_Exercise brief:_ Will you restate verbatim the lines running from the line with "Core 0: SP is" to the end of the data, leaving out everything else?

##### Data for the task

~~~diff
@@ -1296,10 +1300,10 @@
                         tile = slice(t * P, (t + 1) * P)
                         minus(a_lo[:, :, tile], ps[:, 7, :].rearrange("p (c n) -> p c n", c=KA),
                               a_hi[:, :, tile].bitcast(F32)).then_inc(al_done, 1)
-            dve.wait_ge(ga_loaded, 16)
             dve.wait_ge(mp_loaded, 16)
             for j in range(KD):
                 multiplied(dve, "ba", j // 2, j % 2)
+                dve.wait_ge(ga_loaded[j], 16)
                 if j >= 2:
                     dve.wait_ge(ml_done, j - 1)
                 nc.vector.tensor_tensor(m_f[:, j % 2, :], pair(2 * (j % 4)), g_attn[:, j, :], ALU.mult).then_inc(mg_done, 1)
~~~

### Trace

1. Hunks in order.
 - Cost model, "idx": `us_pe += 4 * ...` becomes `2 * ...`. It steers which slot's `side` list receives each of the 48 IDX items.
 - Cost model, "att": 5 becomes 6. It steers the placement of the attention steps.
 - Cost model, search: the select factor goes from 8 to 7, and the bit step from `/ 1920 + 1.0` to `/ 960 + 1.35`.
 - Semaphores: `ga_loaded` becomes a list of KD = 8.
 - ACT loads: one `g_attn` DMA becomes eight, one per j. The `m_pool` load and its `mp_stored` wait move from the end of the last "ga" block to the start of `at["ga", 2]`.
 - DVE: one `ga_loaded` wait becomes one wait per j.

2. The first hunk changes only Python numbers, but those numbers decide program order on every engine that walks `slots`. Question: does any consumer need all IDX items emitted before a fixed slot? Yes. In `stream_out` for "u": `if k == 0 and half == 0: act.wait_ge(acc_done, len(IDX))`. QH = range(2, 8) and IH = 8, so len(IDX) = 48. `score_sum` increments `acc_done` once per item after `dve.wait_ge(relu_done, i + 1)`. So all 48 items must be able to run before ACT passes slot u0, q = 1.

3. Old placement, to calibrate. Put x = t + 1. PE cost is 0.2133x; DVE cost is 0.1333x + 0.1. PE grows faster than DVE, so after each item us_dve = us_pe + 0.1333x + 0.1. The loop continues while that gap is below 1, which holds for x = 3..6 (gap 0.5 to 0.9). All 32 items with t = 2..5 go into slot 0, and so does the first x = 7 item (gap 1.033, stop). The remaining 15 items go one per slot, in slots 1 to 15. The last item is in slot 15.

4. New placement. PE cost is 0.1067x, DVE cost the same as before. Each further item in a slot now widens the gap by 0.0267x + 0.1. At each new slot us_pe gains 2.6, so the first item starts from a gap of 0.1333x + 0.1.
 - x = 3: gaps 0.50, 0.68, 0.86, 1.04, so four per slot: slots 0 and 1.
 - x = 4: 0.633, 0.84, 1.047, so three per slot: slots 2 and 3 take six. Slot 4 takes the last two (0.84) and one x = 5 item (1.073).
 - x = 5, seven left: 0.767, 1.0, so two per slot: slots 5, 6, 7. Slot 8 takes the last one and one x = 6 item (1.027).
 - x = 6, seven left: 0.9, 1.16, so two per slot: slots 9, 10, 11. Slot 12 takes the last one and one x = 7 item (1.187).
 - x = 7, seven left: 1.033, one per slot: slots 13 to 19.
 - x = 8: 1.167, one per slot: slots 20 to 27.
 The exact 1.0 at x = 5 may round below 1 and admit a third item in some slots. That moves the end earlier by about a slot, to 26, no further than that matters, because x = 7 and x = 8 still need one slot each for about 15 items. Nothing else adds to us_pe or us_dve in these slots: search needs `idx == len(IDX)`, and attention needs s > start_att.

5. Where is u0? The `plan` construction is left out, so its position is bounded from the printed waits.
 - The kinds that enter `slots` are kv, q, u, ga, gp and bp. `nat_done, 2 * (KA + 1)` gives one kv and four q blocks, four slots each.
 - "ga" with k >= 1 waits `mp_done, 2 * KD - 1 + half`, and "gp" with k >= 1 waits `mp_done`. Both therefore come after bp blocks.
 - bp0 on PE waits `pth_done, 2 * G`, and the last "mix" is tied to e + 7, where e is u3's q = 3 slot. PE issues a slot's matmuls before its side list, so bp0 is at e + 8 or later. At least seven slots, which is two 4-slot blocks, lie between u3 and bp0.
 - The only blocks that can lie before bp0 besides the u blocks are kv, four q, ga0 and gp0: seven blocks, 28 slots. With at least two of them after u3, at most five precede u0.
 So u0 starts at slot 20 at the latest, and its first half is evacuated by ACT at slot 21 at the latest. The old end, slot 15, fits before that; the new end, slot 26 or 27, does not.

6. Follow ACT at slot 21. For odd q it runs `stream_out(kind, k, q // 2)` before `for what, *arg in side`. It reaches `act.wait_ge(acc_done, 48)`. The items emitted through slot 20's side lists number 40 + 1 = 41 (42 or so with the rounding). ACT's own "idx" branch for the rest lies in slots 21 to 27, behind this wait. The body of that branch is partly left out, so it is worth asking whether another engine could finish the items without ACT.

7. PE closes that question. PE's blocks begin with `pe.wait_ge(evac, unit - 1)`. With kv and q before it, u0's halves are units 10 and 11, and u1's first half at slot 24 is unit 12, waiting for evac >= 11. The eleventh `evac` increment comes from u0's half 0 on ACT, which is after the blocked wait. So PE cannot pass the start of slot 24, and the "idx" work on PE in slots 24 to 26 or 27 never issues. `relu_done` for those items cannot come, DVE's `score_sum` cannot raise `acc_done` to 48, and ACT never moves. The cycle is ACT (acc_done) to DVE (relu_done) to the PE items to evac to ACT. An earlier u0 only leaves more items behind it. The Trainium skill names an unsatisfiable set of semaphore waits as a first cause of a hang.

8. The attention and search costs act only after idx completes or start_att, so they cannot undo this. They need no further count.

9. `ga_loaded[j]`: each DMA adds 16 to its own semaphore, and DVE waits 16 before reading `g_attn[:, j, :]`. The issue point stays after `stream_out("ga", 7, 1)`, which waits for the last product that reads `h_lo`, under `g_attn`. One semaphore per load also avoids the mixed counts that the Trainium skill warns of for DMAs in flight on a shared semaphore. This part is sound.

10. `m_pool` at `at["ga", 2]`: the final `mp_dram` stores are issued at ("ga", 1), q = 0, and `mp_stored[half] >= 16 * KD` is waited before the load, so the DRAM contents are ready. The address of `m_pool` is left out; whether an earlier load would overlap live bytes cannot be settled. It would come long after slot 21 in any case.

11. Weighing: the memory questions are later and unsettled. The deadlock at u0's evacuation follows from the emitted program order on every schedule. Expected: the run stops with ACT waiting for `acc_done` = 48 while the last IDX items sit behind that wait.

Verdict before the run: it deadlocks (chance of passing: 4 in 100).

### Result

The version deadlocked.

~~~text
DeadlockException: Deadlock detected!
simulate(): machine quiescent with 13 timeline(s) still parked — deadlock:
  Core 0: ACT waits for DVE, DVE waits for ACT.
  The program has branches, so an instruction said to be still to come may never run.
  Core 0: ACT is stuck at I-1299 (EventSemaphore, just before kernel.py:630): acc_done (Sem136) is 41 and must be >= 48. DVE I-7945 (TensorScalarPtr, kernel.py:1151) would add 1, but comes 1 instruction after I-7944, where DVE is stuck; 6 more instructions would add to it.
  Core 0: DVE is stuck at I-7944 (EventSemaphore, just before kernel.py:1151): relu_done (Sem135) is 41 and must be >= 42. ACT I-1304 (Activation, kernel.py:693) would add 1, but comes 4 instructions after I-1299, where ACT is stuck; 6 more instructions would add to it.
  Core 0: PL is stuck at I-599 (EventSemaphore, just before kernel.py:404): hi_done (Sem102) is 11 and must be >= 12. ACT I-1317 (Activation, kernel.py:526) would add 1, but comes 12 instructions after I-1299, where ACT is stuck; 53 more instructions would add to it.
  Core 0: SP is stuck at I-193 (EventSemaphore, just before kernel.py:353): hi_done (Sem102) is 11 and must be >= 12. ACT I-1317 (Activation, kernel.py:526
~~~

##########

_Answer for this exercise:_
  Core 0: SP is stuck at I-193 (EventSemaphore, just before kernel.py:353): hi_done (Sem102) is 11 and must be >= 12. ACT I-1317 (Activation, kernel.py:526
~~~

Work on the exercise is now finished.